WORK TASK>
Nothing but the lines below between the line holding "Vector (tag nl)." and the line holding "pa, pb and w4.", inclusive, should appear in the answer, each set down exactly.

DATA FOR THIS EXERCISE>
□ □ □ □

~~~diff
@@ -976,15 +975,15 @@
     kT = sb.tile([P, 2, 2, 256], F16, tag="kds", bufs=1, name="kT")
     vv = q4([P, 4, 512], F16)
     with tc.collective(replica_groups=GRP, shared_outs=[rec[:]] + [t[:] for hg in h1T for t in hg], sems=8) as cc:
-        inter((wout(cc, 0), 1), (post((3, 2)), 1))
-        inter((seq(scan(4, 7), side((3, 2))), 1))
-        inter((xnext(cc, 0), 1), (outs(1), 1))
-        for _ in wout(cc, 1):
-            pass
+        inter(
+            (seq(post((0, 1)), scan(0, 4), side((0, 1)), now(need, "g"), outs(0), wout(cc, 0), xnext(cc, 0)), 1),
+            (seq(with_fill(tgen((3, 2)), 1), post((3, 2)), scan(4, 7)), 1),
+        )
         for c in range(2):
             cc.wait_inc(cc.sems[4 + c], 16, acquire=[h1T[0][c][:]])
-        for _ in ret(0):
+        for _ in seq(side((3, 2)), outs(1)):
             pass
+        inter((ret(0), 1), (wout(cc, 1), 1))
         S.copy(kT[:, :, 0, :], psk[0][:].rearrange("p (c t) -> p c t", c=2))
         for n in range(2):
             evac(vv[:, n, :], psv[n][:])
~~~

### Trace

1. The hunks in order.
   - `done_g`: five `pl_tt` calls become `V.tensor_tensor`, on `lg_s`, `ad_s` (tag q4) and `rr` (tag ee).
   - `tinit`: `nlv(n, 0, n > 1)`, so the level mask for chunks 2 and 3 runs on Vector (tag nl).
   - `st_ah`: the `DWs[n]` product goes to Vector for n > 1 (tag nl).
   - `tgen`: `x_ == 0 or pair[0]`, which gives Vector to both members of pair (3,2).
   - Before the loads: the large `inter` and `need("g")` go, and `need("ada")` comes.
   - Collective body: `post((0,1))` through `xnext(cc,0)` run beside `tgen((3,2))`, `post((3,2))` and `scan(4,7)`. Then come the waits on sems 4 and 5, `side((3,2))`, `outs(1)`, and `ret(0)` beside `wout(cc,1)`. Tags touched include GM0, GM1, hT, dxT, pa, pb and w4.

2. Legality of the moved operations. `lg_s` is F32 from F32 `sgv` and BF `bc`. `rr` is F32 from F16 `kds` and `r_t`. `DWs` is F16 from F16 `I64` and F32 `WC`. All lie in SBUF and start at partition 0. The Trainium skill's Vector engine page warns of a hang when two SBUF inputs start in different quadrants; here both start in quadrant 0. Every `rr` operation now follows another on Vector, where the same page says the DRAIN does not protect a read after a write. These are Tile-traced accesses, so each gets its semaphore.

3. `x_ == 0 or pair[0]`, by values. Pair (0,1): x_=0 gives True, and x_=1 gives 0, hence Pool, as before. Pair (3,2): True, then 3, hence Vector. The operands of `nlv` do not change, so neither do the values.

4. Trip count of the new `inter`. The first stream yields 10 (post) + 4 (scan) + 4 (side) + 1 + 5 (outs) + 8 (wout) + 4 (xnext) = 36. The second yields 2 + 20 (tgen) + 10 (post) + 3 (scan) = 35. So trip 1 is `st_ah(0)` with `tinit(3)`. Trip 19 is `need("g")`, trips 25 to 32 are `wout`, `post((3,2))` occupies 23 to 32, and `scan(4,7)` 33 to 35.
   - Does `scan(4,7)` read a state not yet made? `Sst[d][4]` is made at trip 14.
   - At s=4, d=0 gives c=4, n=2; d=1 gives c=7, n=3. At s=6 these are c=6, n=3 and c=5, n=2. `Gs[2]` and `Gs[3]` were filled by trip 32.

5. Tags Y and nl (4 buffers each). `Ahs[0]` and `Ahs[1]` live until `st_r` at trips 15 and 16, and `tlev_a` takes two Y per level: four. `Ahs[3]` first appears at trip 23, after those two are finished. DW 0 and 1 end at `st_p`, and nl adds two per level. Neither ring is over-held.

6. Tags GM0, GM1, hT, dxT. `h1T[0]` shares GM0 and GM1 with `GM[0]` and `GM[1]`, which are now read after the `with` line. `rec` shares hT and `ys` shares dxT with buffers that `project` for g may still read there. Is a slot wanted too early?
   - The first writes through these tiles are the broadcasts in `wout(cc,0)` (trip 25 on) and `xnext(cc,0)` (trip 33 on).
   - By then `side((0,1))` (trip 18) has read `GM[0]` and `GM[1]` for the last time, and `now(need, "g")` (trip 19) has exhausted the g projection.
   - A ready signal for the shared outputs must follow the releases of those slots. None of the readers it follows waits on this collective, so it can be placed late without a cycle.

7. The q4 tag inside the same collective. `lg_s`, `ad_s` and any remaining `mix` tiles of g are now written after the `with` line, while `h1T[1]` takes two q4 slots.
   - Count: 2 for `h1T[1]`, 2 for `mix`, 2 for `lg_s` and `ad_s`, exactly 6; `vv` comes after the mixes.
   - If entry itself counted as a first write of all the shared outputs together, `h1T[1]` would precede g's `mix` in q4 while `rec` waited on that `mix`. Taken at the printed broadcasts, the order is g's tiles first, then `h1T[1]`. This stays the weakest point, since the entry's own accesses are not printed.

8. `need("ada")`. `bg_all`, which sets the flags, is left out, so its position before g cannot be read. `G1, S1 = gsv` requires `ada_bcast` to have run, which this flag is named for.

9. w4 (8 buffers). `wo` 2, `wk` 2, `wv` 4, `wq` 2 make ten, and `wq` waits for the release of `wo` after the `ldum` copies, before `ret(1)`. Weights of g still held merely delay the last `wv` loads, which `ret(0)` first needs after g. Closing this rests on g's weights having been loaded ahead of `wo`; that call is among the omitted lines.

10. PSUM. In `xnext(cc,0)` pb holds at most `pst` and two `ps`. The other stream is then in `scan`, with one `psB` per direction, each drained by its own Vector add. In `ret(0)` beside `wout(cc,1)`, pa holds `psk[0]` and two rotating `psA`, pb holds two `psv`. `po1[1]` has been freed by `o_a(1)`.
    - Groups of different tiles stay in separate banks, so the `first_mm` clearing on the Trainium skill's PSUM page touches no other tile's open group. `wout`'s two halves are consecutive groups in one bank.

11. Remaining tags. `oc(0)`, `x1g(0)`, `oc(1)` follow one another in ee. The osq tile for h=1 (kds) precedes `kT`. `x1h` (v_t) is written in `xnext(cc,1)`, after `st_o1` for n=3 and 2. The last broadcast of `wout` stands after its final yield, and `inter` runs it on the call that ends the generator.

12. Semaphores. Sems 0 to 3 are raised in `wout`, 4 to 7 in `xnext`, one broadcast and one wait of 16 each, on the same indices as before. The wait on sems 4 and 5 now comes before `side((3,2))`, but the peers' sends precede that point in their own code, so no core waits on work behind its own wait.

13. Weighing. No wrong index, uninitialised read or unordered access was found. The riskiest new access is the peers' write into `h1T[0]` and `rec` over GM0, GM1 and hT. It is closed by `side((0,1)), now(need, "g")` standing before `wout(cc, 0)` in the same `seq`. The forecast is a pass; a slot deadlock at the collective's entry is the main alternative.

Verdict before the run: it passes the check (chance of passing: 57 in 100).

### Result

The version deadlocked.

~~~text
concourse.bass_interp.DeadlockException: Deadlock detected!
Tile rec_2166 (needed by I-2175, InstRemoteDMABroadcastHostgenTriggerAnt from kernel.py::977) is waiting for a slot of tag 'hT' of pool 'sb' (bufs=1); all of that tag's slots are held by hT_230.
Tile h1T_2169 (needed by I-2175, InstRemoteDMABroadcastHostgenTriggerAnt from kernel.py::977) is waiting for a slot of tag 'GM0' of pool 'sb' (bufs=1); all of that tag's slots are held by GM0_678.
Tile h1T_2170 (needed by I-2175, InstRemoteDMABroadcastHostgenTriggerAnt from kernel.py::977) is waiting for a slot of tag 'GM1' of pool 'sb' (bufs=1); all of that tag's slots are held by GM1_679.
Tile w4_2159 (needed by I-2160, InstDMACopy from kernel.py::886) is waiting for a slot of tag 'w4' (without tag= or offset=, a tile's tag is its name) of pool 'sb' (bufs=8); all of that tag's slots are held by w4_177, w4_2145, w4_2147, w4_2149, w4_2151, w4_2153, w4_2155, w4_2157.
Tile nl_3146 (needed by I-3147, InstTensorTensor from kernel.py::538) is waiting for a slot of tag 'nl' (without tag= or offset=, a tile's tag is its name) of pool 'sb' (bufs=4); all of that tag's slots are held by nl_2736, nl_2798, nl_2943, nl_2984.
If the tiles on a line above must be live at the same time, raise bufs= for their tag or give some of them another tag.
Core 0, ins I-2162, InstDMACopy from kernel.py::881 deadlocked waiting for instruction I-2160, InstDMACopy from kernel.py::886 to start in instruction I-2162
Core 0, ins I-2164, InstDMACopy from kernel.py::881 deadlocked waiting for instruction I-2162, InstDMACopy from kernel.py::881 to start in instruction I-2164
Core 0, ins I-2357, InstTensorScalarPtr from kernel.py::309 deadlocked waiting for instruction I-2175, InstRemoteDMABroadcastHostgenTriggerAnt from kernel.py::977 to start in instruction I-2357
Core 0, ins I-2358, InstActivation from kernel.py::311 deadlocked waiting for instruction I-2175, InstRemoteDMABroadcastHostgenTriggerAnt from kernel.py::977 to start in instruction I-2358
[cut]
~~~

□ □ □ □

REPLY TO THE TASK>
   - `tinit`: `nlv(n, 0, n > 1)`, so the level mask for chunks 2 and 3 runs on Vector (tag nl).
   - `st_ah`: the `DWs[n]` product goes to Vector for n > 1 (tag nl).
   - `tgen`: `x_ == 0 or pair[0]`, which gives Vector to both members of pair (3,2).
   - Before the loads: the large `inter` and `need("g")` go, and `need("ada")` comes.
   - Collective body: `post((0,1))` through `xnext(cc,0)` run beside `tgen((3,2))`, `post((3,2))` and `scan(4,7)`. Then come the waits on sems 4 and 5, `side((3,2))`, `outs(1)`, and `ret(0)` beside `wout(cc,1)`. Tags touched include GM0, GM1, hT, dxT, pa, pb and w4.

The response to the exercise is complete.